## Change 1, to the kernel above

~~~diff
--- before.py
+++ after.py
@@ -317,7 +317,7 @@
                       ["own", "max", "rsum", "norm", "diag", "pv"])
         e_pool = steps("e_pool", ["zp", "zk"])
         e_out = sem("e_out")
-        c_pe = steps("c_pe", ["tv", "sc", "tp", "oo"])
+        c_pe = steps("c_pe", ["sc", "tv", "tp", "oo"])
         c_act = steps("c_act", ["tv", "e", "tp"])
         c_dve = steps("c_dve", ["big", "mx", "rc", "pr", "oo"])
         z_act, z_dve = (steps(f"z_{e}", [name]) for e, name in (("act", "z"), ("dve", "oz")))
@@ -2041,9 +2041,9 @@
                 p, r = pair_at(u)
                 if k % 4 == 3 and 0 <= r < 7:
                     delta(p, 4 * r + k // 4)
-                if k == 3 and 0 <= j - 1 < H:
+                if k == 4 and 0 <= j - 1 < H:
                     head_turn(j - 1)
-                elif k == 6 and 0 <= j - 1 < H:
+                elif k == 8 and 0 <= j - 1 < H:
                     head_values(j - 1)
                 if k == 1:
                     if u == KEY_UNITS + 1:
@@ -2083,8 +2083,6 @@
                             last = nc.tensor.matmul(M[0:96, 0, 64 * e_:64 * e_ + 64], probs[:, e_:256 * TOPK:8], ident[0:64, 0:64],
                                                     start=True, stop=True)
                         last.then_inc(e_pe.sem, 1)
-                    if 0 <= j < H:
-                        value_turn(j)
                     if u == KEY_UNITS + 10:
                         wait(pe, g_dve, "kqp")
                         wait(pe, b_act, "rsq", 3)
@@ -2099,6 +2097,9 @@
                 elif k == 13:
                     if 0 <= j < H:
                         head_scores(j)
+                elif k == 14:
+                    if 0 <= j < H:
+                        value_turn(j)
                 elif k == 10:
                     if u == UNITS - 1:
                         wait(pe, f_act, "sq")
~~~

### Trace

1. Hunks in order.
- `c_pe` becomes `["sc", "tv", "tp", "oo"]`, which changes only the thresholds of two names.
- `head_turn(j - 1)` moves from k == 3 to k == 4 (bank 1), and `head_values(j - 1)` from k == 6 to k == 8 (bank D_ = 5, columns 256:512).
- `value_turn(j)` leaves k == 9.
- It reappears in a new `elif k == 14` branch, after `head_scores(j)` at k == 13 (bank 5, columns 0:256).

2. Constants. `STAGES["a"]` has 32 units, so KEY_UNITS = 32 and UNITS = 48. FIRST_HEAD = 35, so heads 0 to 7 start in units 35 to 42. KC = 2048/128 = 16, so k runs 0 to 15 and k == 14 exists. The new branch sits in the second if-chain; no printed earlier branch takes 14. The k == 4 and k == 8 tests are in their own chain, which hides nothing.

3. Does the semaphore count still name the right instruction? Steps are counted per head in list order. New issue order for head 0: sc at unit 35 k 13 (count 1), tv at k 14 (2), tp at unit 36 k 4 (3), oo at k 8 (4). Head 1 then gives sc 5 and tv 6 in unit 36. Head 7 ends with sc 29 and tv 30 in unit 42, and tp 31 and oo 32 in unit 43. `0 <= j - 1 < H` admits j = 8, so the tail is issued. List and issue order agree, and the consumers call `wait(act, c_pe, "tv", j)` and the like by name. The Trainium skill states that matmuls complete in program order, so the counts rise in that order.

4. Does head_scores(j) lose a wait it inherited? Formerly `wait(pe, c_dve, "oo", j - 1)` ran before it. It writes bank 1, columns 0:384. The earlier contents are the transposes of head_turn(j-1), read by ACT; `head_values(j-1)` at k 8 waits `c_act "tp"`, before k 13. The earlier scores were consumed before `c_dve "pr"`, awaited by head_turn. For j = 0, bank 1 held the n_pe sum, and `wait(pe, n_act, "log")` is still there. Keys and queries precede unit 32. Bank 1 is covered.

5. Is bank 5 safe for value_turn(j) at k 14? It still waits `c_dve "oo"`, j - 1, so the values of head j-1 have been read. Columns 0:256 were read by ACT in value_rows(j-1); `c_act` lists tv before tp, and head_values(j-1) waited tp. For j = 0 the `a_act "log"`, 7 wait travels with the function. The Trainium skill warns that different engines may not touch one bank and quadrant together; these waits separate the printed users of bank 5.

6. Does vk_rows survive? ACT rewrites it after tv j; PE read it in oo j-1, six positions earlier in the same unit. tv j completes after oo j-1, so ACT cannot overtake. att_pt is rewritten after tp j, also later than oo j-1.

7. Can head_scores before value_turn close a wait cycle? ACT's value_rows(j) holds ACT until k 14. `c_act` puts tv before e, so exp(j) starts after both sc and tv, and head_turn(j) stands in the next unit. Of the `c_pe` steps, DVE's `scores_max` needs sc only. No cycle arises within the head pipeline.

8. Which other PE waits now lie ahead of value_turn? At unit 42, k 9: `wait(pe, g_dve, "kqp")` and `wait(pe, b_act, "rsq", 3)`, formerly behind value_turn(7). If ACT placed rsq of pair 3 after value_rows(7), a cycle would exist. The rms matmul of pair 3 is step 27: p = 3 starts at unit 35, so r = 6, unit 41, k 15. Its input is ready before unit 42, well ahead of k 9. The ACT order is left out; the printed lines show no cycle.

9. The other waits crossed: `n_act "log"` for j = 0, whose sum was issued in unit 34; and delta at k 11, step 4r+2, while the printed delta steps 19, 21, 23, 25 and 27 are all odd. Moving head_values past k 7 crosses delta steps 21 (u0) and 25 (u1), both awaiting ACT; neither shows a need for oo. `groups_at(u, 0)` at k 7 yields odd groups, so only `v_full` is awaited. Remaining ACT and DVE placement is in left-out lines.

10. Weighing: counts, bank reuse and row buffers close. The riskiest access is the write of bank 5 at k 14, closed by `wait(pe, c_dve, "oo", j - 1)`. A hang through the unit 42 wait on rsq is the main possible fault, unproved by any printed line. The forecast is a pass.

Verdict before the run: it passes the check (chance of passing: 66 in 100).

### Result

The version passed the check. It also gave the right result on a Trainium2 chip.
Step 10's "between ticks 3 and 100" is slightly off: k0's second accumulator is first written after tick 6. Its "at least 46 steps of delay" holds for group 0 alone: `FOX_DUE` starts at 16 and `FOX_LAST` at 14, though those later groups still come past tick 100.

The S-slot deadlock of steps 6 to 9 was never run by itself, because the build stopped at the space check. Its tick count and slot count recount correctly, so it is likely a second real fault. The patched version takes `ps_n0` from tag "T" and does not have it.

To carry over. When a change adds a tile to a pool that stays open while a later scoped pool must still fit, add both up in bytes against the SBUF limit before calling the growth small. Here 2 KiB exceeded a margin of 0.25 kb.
::::::::
Above are records; count the lines among them that include the word "also", and give only the number.

2